• Assignment: Every entry needs to appear again exactly as written below.

• Entries taken from a collection:
.....
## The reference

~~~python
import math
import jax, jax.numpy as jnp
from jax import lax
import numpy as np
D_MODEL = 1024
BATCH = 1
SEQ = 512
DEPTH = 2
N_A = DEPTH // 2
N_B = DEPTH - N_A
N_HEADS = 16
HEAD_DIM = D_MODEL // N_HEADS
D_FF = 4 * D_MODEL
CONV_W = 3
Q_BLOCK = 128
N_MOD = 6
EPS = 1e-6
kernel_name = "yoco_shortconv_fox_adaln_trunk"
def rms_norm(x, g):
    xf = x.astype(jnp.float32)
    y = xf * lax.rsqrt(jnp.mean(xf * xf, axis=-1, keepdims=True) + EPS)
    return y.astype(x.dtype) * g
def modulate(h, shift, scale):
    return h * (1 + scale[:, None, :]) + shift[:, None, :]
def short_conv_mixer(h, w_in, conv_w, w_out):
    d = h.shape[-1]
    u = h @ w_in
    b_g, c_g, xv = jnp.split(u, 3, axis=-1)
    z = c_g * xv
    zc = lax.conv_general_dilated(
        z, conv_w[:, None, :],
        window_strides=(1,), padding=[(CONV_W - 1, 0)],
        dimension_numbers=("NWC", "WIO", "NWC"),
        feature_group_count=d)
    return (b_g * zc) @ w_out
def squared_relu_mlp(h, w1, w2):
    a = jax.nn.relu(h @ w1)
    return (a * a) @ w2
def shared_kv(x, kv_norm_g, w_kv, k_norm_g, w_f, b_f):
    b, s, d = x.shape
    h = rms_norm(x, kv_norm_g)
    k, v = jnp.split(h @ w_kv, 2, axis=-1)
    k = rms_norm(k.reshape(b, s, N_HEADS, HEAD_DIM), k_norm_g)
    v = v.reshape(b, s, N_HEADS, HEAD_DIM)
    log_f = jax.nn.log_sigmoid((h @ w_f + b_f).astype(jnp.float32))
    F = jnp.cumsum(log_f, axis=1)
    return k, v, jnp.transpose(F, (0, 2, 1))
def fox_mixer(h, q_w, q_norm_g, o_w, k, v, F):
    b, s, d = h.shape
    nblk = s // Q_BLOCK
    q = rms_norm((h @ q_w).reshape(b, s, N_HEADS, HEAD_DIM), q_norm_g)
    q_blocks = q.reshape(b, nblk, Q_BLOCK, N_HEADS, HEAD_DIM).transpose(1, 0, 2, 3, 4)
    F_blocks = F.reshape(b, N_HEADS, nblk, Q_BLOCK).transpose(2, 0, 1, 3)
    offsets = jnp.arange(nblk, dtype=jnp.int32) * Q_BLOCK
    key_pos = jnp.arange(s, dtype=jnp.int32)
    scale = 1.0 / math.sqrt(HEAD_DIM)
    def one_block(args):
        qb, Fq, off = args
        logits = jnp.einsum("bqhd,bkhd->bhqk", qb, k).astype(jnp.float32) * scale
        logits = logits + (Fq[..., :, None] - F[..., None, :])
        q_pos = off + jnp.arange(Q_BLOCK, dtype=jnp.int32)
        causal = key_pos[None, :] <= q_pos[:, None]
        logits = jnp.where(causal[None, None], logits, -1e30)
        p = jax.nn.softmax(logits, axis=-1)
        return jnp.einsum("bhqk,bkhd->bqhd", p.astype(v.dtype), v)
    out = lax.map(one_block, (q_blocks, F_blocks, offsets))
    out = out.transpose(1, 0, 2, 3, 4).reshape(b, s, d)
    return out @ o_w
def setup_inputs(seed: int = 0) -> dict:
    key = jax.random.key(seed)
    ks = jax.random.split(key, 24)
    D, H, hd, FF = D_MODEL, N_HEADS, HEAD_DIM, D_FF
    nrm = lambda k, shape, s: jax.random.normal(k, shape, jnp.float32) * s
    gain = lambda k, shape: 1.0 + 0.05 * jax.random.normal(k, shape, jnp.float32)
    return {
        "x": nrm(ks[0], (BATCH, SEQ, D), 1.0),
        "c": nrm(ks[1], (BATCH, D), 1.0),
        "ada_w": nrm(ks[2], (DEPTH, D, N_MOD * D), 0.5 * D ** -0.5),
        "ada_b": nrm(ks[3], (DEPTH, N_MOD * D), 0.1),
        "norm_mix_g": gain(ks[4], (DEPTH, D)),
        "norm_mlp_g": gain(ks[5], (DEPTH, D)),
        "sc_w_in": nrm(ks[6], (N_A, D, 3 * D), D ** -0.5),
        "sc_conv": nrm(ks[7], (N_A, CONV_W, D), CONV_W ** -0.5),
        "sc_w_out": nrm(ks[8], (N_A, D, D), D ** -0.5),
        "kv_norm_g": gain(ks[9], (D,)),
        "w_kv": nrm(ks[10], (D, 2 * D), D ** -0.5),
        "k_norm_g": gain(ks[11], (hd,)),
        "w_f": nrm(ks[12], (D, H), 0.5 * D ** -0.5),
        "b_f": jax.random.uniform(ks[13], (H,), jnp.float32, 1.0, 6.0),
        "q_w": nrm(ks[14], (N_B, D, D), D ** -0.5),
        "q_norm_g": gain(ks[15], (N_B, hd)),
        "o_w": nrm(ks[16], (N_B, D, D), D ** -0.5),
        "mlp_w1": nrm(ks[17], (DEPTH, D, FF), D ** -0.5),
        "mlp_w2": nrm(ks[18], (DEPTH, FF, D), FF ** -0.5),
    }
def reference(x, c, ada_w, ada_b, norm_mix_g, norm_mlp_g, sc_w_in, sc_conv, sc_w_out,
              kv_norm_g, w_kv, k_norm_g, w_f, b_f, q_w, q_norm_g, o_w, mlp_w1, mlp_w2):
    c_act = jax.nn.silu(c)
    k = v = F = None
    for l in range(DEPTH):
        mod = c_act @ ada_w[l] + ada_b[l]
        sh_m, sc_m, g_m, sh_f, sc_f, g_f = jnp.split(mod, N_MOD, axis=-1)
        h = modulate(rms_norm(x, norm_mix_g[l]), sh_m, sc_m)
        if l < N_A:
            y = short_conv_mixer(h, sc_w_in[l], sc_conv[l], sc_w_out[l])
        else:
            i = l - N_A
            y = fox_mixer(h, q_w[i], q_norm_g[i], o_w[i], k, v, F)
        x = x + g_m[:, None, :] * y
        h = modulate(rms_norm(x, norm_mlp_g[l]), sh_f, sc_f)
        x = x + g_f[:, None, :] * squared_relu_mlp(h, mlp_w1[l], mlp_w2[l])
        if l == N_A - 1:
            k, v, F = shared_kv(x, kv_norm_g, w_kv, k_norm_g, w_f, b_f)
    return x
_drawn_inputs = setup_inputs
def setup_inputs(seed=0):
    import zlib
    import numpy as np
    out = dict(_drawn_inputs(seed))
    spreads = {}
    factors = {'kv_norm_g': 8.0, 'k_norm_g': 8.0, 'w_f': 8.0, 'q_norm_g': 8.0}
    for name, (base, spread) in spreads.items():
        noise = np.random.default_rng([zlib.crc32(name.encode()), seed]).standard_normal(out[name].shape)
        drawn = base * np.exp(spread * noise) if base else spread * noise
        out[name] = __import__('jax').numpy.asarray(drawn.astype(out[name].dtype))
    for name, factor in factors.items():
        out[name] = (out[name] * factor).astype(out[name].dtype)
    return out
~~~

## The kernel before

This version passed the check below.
.....
• Output for this task:
## The reference

~~~python
import math
import jax, jax.numpy as jnp
from jax import lax
import numpy as np
D_MODEL = 1024
BATCH = 1
SEQ = 512
DEPTH = 2
N_A = DEPTH // 2
N_B = DEPTH - N_A
N_HEADS = 16
HEAD_DIM = D_MODEL // N_HEADS
D_FF = 4 * D_MODEL
CONV_W = 3
Q_BLOCK = 128
N_MOD = 6
EPS = 1e-6
kernel_name = "yoco_shortconv_fox_adaln_trunk"
def rms_norm(x, g):
    xf = x.astype(jnp.float32)
    y = xf * lax.rsqrt(jnp.mean(xf * xf, axis=-1, keepdims=True) + EPS)
    return y.astype(x.dtype) * g
def modulate(h, shift, scale):
    return h * (1 + scale[:, None, :]) + shift[:, None, :]
def short_conv_mixer(h, w_in, conv_w, w_out):
    d = h.shape[-1]
    u = h @ w_in
    b_g, c_g, xv = jnp.split(u, 3, axis=-1)
    z = c_g * xv
    zc = lax.conv_general_dilated(
        z, conv_w[:, None, :],
        window_strides=(1,), padding=[(CONV_W - 1, 0)],
        dimension_numbers=("NWC", "WIO", "NWC"),
        feature_group_count=d)
    return (b_g * zc) @ w_out
def squared_relu_mlp(h, w1, w2):
    a = jax.nn.relu(h @ w1)
    return (a * a) @ w2
def shared_kv(x, kv_norm_g, w_kv, k_norm_g, w_f, b_f):
    b, s, d = x.shape
    h = rms_norm(x, kv_norm_g)
    k, v = jnp.split(h @ w_kv, 2, axis=-1)
    k = rms_norm(k.reshape(b, s, N_HEADS, HEAD_DIM), k_norm_g)
    v = v.reshape(b, s, N_HEADS, HEAD_DIM)
    log_f = jax.nn.log_sigmoid((h @ w_f + b_f).astype(jnp.float32))
    F = jnp.cumsum(log_f, axis=1)
    return k, v, jnp.transpose(F, (0, 2, 1))
def fox_mixer(h, q_w, q_norm_g, o_w, k, v, F):
    b, s, d = h.shape
    nblk = s // Q_BLOCK
    q = rms_norm((h @ q_w).reshape(b, s, N_HEADS, HEAD_DIM), q_norm_g)
    q_blocks = q.reshape(b, nblk, Q_BLOCK, N_HEADS, HEAD_DIM).transpose(1, 0, 2, 3, 4)
    F_blocks = F.reshape(b, N_HEADS, nblk, Q_BLOCK).transpose(2, 0, 1, 3)
    offsets = jnp.arange(nblk, dtype=jnp.int32) * Q_BLOCK
    key_pos = jnp.arange(s, dtype=jnp.int32)
    scale = 1.0 / math.sqrt(HEAD_DIM)
    def one_block(args):
        qb, Fq, off = args
        logits = jnp.einsum("bqhd,bkhd->bhqk", qb, k).astype(jnp.float32) * scale
        logits = logits + (Fq[..., :, None] - F[..., None, :])
        q_pos = off + jnp.arange(Q_BLOCK, dtype=jnp.int32)
        causal = key_pos[None, :] <= q_pos[:, None]
        logits = jnp.where(causal[None, None], logits, -1e30)
        p = jax.nn.softmax(logits, axis=-1)
        return jnp.einsum("bhqk,bkhd->bqhd", p.astype(v.dtype), v)
    out = lax.map(one_block, (q_blocks, F_blocks, offsets))
    out = out.transpose(1, 0, 2, 3, 4).reshape(b, s, d)
    return out @ o_w
def setup_inputs(seed: int = 0) -> dict:
    key = jax.random.key(seed)
    ks = jax.random.split(key, 24)
    D, H, hd, FF = D_MODEL, N_HEADS, HEAD_DIM, D_FF
    nrm = lambda k, shape, s: jax.random.normal(k, shape, jnp.float32) * s
    gain = lambda k, shape: 1.0 + 0.05 * jax.random.normal(k, shape, jnp.float32)
    return {
        "x": nrm(ks[0], (BATCH, SEQ, D), 1.0),
        "c": nrm(ks[1], (BATCH, D), 1.0),
        "ada_w": nrm(ks[2], (DEPTH, D, N_MOD * D), 0.5 * D ** -0.5),
        "ada_b": nrm(ks[3], (DEPTH, N_MOD * D), 0.1),
        "norm_mix_g": gain(ks[4], (DEPTH, D)),
        "norm_mlp_g": gain(ks[5], (DEPTH, D)),
        "sc_w_in": nrm(ks[6], (N_A, D, 3 * D), D ** -0.5),
        "sc_conv": nrm(ks[7], (N_A, CONV_W, D), CONV_W ** -0.5),
        "sc_w_out": nrm(ks[8], (N_A, D, D), D ** -0.5),
        "kv_norm_g": gain(ks[9], (D,)),
        "w_kv": nrm(ks[10], (D, 2 * D), D ** -0.5),
        "k_norm_g": gain(ks[11], (hd,)),
        "w_f": nrm(ks[12], (D, H), 0.5 * D ** -0.5),
        "b_f": jax.random.uniform(ks[13], (H,), jnp.float32, 1.0, 6.0),
        "q_w": nrm(ks[14], (N_B, D, D), D ** -0.5),
        "q_norm_g": gain(ks[15], (N_B, hd)),
        "o_w": nrm(ks[16], (N_B, D, D), D ** -0.5),
        "mlp_w1": nrm(ks[17], (DEPTH, D, FF), D ** -0.5),
        "mlp_w2": nrm(ks[18], (DEPTH, FF, D), FF ** -0.5),
    }
def reference(x, c, ada_w, ada_b, norm_mix_g, norm_mlp_g, sc_w_in, sc_conv, sc_w_out,
              kv_norm_g, w_kv, k_norm_g, w_f, b_f, q_w, q_norm_g, o_w, mlp_w1, mlp_w2):
    c_act = jax.nn.silu(c)
    k = v = F = None
    for l in range(DEPTH):
        mod = c_act @ ada_w[l] + ada_b[l]
        sh_m, sc_m, g_m, sh_f, sc_f, g_f = jnp.split(mod, N_MOD, axis=-1)
        h = modulate(rms_norm(x, norm_mix_g[l]), sh_m, sc_m)
        if l < N_A:
            y = short_conv_mixer(h, sc_w_in[l], sc_conv[l], sc_w_out[l])
        else:
            i = l - N_A
            y = fox_mixer(h, q_w[i], q_norm_g[i], o_w[i], k, v, F)
        x = x + g_m[:, None, :] * y
        h = modulate(rms_norm(x, norm_mlp_g[l]), sh_f, sc_f)
        x = x + g_f[:, None, :] * squared_relu_mlp(h, mlp_w1[l], mlp_w2[l])
        if l == N_A - 1:
            k, v, F = shared_kv(x, kv_norm_g, w_kv, k_norm_g, w_f, b_f)
    return x
_drawn_inputs = setup_inputs
def setup_inputs(seed=0):
    import zlib
    import numpy as np
    out = dict(_drawn_inputs(seed))
    spreads = {}
    factors = {'kv_norm_g': 8.0, 'k_norm_g': 8.0, 'w_f': 8.0, 'q_norm_g': 8.0}
    for name, (base, spread) in spreads.items():
        noise = np.random.default_rng([zlib.crc32(name.encode()), seed]).standard_normal(out[name].shape)
        drawn = base * np.exp(spread * noise) if base else spread * noise
        out[name] = __import__('jax').numpy.asarray(drawn.astype(out[name].dtype))
    for name, factor in factors.items():
        out[name] = (out[name] * factor).astype(out[name].dtype)
    return out
~~~

## The kernel before

This version passed the check below.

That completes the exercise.